DATA SHOWN START

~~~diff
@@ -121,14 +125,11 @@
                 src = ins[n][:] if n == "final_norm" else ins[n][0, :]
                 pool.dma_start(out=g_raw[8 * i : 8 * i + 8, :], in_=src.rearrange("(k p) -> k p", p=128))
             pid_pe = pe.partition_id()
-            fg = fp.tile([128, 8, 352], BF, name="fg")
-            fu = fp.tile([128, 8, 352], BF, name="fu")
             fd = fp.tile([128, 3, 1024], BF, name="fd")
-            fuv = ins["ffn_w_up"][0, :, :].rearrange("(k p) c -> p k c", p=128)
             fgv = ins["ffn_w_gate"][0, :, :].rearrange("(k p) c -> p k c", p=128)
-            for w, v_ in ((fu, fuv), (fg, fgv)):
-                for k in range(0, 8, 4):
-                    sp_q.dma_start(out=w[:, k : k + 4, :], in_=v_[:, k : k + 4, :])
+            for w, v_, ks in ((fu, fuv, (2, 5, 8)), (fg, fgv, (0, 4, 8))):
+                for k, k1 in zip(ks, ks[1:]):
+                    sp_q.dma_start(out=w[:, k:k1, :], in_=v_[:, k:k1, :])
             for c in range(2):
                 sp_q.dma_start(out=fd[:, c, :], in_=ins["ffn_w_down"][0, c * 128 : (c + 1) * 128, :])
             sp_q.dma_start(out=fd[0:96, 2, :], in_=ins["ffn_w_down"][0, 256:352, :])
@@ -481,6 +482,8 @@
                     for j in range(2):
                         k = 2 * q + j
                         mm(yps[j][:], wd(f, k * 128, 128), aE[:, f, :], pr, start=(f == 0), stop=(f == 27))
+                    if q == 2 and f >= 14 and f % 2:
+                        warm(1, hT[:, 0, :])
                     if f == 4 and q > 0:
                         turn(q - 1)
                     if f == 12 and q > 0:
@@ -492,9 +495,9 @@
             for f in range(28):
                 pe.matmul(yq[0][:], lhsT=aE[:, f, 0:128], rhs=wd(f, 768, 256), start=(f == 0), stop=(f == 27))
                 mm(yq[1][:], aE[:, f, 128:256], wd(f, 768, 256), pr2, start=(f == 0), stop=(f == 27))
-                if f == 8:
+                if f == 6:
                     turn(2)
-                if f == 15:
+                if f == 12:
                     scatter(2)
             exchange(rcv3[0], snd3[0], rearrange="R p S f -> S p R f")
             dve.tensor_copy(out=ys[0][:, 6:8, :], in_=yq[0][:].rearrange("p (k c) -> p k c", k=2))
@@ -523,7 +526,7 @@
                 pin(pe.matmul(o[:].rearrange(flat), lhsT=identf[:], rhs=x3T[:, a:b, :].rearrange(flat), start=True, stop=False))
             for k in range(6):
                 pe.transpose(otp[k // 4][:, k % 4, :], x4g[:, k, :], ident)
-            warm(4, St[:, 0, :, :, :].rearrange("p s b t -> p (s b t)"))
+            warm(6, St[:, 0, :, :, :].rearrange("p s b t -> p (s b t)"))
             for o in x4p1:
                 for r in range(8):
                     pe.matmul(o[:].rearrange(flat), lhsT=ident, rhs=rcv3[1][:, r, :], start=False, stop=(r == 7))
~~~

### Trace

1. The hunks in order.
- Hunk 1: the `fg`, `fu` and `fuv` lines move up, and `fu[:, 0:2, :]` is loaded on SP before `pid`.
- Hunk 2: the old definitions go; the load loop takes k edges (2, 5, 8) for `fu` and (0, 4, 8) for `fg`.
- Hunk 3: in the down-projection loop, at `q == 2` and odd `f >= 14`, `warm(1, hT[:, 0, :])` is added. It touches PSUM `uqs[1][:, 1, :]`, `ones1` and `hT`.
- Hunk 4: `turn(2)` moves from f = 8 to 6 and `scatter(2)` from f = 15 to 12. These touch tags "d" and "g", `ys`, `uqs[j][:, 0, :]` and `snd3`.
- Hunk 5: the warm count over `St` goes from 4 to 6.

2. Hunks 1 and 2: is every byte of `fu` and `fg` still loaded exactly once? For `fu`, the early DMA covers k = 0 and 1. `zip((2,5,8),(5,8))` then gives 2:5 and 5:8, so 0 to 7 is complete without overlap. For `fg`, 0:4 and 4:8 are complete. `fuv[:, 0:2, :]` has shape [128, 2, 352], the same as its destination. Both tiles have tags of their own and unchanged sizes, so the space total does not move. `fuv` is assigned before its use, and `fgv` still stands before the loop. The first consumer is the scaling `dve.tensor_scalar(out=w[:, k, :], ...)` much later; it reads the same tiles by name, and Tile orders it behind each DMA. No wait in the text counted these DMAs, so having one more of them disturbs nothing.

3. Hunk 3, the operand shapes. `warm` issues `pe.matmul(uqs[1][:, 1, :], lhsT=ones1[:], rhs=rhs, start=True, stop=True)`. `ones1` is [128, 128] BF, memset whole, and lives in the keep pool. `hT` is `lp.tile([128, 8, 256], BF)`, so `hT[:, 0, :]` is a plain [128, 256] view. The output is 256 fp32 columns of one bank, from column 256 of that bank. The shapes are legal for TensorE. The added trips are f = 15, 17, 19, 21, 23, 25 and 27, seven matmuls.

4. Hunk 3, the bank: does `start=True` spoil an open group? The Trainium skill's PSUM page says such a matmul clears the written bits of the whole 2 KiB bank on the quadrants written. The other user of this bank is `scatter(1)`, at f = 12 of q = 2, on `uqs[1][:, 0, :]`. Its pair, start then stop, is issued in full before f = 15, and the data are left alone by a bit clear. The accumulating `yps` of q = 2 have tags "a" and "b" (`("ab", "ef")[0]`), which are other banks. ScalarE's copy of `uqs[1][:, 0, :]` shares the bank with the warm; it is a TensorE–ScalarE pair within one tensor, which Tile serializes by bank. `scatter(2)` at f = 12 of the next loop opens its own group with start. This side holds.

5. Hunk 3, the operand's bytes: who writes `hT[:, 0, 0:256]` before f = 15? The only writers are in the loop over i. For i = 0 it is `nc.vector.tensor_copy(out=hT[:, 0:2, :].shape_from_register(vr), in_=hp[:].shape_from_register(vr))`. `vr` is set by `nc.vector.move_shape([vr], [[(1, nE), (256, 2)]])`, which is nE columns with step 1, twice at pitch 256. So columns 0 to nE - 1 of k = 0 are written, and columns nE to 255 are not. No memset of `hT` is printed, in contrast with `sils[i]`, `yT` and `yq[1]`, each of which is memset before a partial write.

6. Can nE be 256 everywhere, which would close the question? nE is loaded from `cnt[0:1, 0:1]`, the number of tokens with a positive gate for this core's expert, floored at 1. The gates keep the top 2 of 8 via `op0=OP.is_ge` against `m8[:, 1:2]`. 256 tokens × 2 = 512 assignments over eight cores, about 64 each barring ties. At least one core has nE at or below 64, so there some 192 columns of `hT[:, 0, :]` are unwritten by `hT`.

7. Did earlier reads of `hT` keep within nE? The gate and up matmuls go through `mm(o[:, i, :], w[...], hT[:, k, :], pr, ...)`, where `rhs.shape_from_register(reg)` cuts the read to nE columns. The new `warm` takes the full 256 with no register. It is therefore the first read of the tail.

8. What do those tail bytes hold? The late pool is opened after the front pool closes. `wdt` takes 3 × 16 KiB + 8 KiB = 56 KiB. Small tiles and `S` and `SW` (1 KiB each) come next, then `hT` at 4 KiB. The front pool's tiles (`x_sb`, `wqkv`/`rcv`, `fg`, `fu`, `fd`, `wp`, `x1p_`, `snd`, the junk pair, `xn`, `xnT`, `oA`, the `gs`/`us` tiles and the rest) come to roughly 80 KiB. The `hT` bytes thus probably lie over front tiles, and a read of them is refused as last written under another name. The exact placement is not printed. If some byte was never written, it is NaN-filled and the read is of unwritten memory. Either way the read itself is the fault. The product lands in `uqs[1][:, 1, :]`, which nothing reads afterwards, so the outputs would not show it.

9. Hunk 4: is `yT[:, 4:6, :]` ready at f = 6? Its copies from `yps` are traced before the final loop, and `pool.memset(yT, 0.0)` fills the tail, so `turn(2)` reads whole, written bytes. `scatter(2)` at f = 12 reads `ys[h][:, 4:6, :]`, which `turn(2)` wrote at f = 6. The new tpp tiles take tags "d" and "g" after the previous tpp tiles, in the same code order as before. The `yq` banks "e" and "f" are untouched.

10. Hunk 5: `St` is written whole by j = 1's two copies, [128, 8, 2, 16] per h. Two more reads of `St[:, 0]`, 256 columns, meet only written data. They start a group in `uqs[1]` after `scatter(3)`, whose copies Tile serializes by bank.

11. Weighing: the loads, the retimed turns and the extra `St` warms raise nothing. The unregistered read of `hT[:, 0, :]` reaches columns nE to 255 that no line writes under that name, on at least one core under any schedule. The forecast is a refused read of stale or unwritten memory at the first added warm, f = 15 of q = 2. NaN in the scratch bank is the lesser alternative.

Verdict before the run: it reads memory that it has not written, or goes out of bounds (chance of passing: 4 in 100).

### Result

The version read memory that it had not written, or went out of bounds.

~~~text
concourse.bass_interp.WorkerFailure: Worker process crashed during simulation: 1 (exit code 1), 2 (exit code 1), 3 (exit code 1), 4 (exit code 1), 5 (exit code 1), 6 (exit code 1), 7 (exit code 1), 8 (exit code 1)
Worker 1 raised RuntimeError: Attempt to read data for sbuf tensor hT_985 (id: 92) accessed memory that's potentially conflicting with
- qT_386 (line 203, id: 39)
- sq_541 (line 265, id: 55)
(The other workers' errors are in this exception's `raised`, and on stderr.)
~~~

DATA SHOWN END

ASSIGNMENT ▸ Above are the lines; repeat exactly the ones from the line containing "moves from f" down to the line containing "2. Hunks 1 and", both inclusive.

SOLVED PROBLEM ▸
- Hunk 4: `turn(2)` moves from f = 8 to 6 and `scatter(2)` from f = 15 to 12. These touch tags "d" and "g", `ys`, `uqs[j][:, 0, :]` and `snd3`.
- Hunk 5: the warm count over `St` goes from 4 to 6.

2. Hunks 1 and 2: is every byte of `fu` and `fg` still loaded exactly once? For `fu`, the early DMA covers k = 0 and 1. `zip((2,5,8),(5,8))` then gives 2:5 and 5:8, so 0 to 7 is complete without overlap. For `fg`, 0:4 and 4:8 are complete. `fuv[:, 0:2, :]` has shape [128, 2, 352], the same as its destination. Both tiles have tags of their own and unchanged sizes, so the space total does not move. `fuv` is assigned before its use, and `fgv` still stands before the loop. The first consumer is the scaling `dve.tensor_scalar(out=w[:, k, :], ...)` much later; it reads the same tiles by name, and Tile orders it behind each DMA. No wait in the text counted these DMAs, so having one more of them disturbs nothing.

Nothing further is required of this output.